▼▼▼
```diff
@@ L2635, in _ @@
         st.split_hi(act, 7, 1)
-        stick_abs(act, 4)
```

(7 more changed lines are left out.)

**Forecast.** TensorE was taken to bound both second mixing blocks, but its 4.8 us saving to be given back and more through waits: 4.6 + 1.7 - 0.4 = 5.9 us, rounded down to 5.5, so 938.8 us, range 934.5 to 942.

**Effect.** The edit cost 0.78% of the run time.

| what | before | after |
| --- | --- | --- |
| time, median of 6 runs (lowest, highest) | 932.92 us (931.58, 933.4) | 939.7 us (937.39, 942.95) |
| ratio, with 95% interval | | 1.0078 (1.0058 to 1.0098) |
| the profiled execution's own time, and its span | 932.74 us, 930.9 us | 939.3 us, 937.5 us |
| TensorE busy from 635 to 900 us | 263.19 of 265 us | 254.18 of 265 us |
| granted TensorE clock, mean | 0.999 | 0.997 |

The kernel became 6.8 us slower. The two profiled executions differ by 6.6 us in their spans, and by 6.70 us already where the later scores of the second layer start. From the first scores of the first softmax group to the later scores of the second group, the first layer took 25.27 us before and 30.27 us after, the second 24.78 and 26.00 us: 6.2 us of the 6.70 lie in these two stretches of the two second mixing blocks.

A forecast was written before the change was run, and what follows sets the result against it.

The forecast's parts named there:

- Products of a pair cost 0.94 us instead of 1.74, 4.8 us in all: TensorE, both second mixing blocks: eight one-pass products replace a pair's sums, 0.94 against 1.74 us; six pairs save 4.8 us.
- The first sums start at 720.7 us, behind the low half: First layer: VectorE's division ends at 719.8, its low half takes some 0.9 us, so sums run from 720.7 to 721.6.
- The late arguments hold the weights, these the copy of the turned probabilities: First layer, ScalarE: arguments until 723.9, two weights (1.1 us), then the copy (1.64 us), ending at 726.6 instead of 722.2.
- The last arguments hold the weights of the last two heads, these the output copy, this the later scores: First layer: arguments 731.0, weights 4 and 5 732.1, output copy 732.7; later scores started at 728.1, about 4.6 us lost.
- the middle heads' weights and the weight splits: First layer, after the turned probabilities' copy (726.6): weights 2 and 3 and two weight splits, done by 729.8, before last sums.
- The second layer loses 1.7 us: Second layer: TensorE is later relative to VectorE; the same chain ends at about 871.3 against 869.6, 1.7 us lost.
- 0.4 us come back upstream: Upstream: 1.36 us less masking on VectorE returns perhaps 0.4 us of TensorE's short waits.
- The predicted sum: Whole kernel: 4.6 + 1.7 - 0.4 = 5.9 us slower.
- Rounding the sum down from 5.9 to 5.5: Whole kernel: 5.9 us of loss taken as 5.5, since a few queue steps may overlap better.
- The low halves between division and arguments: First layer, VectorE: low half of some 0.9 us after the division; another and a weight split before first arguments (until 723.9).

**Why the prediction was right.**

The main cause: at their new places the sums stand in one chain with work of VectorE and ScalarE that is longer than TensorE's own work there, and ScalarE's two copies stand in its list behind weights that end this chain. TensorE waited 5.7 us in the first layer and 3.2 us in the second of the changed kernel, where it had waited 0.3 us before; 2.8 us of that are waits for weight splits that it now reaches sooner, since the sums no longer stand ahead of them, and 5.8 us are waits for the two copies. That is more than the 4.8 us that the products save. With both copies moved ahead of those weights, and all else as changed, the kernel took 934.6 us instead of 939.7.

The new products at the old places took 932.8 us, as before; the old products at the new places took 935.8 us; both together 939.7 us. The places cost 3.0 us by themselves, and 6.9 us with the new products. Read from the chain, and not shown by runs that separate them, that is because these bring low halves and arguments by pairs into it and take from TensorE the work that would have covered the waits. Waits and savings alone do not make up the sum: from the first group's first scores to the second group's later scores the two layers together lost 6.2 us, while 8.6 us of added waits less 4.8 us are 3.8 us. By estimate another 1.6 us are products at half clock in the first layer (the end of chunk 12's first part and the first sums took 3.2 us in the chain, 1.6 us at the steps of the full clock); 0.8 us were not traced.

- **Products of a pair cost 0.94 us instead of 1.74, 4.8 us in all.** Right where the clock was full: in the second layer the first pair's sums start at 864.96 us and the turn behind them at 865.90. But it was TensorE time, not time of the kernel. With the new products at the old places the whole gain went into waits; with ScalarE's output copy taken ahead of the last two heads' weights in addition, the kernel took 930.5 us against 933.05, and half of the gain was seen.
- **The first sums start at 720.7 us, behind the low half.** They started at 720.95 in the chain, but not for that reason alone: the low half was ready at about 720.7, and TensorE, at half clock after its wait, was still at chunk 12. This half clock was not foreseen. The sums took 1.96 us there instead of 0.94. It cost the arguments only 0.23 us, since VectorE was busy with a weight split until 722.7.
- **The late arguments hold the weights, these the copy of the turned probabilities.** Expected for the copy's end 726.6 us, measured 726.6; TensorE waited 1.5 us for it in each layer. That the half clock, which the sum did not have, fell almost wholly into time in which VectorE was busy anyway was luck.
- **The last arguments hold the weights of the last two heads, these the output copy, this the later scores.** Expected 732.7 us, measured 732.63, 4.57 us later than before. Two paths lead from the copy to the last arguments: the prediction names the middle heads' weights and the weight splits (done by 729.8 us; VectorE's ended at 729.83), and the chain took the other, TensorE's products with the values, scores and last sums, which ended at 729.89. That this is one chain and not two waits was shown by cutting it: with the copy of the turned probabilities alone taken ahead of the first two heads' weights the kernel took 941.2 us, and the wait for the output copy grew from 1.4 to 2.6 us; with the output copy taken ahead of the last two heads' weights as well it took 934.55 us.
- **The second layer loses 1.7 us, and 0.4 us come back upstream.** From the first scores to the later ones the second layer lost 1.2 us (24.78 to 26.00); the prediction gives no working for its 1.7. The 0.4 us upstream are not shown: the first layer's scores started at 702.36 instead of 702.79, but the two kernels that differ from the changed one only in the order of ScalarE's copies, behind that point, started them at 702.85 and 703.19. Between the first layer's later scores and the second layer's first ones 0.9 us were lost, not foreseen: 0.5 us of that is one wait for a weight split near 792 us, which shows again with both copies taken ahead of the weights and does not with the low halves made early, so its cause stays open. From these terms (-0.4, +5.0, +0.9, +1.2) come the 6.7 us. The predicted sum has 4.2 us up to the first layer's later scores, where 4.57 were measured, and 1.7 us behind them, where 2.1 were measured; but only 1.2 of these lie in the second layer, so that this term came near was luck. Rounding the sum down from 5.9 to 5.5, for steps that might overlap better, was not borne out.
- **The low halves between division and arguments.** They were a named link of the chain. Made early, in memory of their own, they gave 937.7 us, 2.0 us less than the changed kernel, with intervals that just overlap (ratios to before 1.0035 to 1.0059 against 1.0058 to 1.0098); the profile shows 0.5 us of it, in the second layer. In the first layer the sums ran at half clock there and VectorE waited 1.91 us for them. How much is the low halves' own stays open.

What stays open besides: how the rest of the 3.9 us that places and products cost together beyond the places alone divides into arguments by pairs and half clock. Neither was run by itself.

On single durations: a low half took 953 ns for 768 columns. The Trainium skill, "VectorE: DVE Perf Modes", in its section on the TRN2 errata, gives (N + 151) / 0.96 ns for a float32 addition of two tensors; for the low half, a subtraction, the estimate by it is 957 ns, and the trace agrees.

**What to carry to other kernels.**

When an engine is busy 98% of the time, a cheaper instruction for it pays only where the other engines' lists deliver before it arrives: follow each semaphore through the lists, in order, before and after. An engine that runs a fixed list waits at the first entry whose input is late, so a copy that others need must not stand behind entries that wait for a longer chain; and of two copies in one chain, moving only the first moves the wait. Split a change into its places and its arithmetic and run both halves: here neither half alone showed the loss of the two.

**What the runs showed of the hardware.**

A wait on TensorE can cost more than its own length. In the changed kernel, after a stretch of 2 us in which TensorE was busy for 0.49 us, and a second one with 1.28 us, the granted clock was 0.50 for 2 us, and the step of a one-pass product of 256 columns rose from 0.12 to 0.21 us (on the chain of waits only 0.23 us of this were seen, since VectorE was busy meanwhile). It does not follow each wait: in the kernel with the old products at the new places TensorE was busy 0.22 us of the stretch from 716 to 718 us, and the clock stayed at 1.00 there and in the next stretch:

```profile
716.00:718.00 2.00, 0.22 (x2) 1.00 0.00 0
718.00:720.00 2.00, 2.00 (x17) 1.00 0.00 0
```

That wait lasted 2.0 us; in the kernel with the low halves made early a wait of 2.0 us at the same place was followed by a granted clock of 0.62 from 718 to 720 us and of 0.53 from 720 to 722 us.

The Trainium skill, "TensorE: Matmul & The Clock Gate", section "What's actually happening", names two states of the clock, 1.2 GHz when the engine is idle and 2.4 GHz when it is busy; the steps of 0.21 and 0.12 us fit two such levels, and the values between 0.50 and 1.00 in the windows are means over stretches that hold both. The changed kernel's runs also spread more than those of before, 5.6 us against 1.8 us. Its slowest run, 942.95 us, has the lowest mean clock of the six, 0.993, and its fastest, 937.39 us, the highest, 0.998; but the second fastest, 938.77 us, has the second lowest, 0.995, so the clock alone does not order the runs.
▲▲▲
EXERCISE BRIEF. Using the records above, restate word for word the lines from the one with "the run time." through the one with "to 1.0098) |", both included.

REPLY TO THE TASK.
**Effect.** The edit cost 0.78% of the run time.

| what | before | after |
| --- | --- | --- |
| time, median of 6 runs (lowest, highest) | 932.92 us (931.58, 933.4) | 939.7 us (937.39, 942.95) |
| ratio, with 95% interval | | 1.0078 (1.0058 to 1.0098) |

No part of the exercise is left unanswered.